### Instructions for the task
In the entries below, find the line with "1. Hunks in order." and the line with "- Vector: the". Print those two and everything between them exactly, and nothing else.

### Data in this exercise

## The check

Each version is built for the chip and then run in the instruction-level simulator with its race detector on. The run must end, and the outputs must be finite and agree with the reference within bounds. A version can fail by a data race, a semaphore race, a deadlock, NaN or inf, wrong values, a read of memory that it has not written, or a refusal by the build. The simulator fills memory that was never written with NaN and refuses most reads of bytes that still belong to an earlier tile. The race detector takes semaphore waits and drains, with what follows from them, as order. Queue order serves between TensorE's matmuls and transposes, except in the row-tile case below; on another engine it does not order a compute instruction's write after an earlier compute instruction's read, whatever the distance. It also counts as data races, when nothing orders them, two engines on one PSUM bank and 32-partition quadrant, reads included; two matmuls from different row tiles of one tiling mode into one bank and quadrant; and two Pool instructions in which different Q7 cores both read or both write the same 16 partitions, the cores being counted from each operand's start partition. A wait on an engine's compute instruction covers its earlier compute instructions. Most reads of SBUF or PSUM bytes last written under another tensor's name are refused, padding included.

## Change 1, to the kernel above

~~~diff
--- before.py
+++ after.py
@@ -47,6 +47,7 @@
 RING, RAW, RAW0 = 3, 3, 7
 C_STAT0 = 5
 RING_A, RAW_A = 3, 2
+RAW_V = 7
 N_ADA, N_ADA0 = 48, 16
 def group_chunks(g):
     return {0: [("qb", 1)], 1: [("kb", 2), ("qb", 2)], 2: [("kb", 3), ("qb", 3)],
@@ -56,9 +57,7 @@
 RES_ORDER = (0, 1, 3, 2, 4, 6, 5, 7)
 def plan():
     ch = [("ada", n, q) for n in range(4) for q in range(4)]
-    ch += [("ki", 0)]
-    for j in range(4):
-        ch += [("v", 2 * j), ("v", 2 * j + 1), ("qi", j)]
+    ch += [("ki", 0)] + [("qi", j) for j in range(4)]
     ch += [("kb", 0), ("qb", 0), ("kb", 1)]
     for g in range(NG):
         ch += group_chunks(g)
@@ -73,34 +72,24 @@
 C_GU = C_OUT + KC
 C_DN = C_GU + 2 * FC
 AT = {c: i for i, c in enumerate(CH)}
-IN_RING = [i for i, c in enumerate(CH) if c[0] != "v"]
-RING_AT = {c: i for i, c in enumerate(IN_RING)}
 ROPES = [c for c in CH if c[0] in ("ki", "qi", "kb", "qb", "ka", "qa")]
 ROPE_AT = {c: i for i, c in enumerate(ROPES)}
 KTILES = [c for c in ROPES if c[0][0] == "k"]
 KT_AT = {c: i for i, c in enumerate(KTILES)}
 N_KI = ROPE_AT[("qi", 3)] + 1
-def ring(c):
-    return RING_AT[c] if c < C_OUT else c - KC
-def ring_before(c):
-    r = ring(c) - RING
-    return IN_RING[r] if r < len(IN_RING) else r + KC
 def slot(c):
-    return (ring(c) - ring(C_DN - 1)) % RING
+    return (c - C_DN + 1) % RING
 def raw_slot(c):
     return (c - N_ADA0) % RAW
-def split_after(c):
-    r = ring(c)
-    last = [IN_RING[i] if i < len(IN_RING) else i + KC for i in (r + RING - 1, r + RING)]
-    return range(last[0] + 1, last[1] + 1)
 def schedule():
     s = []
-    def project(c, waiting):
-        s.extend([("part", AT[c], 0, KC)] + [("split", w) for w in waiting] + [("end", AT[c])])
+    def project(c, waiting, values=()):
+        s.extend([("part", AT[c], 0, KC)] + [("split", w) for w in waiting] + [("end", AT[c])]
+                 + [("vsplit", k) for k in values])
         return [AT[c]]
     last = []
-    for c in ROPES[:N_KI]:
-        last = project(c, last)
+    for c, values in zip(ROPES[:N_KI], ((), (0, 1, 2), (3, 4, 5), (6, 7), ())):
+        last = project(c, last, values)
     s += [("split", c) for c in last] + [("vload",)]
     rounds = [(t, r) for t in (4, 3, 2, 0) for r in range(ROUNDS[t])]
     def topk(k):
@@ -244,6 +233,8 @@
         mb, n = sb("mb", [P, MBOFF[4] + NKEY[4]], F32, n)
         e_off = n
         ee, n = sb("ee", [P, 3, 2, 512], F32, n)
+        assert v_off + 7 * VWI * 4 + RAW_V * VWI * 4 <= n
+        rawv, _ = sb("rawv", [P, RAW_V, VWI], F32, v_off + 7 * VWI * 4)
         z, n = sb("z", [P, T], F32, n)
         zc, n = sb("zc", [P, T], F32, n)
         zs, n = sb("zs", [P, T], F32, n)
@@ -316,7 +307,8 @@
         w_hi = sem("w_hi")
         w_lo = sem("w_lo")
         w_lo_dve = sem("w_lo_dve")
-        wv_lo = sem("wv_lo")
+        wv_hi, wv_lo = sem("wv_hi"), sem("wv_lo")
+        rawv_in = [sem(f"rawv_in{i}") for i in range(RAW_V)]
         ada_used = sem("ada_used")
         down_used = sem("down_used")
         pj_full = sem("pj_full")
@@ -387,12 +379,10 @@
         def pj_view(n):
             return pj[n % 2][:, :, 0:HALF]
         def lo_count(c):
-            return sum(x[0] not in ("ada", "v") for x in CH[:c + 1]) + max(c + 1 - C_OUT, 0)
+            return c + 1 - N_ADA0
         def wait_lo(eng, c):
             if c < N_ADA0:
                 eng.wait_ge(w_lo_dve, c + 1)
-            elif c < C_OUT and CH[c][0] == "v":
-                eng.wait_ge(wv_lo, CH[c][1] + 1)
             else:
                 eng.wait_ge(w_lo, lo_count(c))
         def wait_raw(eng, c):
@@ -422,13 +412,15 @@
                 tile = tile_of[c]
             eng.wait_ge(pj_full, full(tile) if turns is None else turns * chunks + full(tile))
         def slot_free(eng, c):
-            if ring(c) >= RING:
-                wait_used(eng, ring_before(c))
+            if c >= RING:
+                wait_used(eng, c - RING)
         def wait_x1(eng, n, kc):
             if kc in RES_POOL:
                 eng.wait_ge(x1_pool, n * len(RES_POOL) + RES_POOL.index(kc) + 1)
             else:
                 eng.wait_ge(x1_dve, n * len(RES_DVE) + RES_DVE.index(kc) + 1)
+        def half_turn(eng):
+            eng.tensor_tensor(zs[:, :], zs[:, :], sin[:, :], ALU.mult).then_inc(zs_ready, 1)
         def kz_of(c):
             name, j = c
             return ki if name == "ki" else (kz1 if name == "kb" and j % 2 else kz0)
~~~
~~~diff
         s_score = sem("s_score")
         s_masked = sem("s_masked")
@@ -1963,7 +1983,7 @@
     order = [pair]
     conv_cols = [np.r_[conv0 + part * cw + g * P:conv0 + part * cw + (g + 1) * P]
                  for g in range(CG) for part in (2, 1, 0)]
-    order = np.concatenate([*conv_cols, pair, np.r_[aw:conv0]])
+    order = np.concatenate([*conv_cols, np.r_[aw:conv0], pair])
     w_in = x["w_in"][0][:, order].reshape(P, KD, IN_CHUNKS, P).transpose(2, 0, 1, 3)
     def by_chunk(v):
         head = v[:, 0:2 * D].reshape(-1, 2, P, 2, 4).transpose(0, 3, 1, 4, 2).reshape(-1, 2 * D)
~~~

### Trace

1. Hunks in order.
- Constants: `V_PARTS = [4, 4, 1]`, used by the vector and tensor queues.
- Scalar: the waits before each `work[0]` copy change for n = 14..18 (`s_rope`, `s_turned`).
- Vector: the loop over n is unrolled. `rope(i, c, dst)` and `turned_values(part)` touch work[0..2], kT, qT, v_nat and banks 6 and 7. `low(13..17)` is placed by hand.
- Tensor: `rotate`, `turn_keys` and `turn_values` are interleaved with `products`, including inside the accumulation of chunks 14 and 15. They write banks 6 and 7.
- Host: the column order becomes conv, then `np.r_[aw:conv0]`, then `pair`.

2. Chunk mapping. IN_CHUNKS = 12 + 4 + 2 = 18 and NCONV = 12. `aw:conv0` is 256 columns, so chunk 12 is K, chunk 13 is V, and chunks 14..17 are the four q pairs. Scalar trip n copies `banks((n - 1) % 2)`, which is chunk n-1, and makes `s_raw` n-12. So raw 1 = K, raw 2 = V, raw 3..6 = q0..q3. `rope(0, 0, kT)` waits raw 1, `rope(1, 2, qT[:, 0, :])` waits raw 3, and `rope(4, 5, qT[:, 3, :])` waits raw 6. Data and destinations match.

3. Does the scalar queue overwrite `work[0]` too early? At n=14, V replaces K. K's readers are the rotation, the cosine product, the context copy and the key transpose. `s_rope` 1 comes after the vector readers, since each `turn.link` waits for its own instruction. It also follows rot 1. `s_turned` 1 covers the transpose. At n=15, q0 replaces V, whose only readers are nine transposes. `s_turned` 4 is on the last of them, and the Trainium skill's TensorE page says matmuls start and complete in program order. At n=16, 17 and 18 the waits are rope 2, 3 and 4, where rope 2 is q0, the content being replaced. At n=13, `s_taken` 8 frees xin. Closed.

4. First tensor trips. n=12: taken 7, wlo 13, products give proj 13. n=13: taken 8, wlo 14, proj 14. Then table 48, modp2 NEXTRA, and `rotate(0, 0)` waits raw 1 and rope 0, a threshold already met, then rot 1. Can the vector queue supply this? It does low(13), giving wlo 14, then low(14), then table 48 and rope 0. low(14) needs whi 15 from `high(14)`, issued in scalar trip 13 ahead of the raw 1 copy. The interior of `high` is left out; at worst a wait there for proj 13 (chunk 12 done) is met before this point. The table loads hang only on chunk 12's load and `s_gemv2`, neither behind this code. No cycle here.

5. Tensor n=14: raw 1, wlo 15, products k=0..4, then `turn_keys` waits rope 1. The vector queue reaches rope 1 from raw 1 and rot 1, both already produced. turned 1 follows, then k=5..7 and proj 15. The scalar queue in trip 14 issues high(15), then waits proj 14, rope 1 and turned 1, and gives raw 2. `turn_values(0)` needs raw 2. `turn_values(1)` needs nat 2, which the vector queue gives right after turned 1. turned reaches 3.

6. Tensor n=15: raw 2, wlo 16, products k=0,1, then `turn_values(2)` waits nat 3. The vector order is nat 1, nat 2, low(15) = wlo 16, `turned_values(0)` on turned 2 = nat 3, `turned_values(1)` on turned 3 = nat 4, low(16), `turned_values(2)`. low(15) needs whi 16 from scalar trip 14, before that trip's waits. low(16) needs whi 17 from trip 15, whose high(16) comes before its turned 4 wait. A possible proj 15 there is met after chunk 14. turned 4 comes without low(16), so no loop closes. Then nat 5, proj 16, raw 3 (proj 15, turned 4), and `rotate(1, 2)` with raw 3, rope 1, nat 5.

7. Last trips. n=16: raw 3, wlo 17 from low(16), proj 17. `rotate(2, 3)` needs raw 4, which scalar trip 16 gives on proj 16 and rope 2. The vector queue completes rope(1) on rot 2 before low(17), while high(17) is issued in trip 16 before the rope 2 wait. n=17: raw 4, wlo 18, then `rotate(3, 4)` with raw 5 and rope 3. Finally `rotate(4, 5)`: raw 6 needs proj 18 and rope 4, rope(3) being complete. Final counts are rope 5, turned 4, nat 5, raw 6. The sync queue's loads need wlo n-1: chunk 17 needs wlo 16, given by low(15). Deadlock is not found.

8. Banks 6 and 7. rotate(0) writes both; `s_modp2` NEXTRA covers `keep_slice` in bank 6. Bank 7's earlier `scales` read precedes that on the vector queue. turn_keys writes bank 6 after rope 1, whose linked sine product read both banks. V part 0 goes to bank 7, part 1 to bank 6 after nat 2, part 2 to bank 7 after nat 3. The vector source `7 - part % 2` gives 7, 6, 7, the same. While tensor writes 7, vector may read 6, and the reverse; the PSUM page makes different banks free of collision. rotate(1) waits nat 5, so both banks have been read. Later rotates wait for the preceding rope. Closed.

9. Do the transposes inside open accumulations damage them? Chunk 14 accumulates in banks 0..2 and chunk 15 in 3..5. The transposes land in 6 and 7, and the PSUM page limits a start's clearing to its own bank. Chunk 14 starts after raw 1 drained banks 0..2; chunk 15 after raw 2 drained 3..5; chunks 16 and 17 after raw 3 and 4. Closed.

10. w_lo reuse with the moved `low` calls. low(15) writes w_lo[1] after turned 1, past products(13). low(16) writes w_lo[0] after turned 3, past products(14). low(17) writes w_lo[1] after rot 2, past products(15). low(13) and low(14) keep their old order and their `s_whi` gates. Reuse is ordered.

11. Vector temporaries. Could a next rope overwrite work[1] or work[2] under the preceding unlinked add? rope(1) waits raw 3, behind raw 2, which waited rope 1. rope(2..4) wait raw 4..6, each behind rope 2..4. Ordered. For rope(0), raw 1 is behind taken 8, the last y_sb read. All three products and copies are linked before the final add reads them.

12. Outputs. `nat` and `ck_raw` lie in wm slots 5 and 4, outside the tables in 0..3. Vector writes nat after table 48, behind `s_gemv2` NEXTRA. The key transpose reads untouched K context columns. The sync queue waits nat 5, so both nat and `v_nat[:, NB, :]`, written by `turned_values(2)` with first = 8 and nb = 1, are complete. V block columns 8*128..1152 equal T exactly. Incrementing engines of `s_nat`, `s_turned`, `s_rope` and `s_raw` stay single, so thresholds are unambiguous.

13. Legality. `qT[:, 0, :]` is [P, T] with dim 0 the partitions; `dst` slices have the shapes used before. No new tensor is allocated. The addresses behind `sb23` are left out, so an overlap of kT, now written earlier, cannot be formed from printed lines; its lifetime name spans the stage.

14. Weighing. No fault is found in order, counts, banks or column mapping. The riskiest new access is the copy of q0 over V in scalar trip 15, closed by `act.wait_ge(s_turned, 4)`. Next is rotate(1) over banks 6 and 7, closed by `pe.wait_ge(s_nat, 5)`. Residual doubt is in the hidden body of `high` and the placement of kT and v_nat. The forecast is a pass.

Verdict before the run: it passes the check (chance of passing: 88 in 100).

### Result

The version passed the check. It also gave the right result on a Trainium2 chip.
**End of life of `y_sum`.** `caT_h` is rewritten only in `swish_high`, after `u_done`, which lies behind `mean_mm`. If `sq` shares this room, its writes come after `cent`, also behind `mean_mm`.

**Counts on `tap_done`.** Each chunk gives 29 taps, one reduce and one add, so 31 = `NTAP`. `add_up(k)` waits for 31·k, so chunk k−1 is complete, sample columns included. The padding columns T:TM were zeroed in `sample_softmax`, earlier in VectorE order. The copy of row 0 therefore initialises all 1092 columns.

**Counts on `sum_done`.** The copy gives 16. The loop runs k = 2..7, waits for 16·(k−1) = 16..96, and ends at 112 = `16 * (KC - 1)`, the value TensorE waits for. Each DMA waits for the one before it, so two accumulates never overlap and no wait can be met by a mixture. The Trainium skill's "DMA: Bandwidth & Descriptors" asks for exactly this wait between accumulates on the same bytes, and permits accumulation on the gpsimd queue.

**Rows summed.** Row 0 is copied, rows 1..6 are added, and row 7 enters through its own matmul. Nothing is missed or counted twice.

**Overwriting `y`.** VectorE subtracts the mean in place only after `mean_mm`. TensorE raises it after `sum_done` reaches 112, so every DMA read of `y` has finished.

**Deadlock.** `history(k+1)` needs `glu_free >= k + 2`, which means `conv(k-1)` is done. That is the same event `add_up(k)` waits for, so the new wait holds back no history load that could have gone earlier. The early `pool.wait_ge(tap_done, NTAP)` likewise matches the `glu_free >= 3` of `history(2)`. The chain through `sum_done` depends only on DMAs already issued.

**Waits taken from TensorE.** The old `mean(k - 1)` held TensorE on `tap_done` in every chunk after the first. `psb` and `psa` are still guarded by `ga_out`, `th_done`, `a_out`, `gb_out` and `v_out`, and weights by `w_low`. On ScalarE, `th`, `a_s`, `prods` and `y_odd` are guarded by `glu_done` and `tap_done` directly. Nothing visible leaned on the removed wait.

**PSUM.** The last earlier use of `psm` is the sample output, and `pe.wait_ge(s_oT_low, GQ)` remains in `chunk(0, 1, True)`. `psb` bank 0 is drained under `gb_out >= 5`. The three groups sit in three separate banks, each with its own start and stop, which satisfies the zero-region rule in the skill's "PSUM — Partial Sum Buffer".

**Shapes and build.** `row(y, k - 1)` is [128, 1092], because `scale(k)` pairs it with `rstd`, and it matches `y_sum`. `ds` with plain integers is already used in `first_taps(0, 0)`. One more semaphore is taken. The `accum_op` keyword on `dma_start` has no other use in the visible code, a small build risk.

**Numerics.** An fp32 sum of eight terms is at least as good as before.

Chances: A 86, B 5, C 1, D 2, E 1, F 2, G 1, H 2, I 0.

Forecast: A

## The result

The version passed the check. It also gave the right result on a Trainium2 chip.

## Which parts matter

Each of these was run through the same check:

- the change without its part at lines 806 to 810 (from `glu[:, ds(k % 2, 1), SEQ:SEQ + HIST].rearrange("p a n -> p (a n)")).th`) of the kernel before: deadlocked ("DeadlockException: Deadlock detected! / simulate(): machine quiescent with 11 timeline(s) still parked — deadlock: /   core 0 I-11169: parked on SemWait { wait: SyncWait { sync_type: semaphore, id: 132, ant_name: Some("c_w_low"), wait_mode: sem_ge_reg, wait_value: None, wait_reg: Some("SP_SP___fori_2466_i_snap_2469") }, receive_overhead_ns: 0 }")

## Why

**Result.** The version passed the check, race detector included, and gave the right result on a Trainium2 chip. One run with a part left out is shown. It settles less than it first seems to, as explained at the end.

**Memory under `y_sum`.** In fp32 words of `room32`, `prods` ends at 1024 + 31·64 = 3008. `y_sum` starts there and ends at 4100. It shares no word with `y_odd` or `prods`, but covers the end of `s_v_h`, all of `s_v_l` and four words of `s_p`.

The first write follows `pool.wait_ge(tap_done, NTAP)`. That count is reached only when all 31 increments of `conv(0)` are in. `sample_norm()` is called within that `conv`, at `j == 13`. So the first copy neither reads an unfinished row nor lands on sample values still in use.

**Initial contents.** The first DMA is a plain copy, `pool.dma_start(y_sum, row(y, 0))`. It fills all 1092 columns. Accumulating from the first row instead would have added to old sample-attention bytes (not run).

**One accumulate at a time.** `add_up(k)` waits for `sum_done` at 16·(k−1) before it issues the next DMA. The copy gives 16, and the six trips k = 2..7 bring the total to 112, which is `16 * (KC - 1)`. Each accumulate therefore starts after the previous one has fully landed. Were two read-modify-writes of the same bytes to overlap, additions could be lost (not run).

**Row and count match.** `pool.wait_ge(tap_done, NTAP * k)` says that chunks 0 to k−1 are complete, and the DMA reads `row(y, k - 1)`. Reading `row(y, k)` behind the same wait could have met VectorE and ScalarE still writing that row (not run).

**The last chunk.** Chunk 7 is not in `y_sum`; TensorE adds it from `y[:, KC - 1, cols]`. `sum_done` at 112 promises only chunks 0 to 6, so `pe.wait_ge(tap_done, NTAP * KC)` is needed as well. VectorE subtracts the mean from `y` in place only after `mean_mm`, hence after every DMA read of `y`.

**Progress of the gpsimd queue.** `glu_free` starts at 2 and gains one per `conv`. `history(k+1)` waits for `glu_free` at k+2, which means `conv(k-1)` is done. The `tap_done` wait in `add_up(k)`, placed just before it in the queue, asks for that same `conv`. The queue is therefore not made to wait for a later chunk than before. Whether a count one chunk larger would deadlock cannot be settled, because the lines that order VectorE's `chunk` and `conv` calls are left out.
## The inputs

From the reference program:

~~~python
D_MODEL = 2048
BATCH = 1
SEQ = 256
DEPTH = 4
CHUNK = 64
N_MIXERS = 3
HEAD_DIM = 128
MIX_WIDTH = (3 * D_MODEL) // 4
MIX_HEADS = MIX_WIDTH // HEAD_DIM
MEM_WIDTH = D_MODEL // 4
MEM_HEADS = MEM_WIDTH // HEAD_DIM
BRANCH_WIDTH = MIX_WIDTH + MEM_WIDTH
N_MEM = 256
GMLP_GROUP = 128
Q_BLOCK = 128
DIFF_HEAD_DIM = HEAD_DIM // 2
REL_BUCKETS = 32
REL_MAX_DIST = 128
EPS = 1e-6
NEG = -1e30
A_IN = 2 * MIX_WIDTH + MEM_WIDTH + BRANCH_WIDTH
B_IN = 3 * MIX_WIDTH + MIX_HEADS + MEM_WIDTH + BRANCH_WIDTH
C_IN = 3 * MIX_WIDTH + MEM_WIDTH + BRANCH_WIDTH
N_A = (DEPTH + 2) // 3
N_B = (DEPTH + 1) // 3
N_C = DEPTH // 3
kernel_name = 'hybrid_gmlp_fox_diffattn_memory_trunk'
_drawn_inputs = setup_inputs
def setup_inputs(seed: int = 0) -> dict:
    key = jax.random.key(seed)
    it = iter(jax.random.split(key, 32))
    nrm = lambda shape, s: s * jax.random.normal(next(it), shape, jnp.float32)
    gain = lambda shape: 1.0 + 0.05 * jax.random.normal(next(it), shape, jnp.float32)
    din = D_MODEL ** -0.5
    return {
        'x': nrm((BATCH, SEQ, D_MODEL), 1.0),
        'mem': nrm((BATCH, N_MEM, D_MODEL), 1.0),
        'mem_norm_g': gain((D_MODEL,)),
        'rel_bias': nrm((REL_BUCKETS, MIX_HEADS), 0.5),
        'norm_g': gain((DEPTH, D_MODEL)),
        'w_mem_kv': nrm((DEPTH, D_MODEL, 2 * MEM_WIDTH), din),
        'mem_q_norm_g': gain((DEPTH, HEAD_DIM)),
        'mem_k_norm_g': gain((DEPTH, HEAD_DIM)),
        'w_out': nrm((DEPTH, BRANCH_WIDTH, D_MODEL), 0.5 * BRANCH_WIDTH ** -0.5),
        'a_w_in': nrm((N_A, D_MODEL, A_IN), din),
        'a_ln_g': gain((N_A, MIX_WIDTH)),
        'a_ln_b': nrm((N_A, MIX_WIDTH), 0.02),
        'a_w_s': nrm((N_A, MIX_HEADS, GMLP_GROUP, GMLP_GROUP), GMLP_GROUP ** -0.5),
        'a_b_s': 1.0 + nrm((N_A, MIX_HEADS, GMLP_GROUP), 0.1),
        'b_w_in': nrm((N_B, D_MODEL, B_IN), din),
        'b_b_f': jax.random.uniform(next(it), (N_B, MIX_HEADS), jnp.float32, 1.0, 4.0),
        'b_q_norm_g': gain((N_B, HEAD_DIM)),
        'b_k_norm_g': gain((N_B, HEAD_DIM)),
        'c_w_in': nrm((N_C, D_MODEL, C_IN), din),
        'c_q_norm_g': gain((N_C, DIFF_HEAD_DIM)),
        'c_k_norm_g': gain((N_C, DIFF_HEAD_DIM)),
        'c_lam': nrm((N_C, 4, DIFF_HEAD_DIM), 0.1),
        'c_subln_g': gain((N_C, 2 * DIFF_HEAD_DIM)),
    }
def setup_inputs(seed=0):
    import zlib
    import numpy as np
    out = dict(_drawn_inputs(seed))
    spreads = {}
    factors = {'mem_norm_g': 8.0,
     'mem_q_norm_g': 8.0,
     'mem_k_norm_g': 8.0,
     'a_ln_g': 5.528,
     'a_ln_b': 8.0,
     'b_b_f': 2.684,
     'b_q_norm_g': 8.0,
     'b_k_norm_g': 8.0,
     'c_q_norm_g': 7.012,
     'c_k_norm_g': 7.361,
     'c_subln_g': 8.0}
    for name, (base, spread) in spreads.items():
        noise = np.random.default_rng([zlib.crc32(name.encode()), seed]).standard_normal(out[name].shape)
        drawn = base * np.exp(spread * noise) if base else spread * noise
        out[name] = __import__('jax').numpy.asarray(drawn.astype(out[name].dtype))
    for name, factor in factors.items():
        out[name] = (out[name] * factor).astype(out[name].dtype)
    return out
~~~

### Answer space
1. Hunks in order.
- Constants: `V_PARTS = [4, 4, 1]`, used by the vector and tensor queues.
- Scalar: the waits before each `work[0]` copy change for n = 14..18 (`s_rope`, `s_turned`).
- Vector: the loop over n is unrolled. `rope(i, c, dst)` and `turned_values(part)` touch work[0..2], kT, qT, v_nat and banks 6 and 7. `low(13..17)` is placed by hand.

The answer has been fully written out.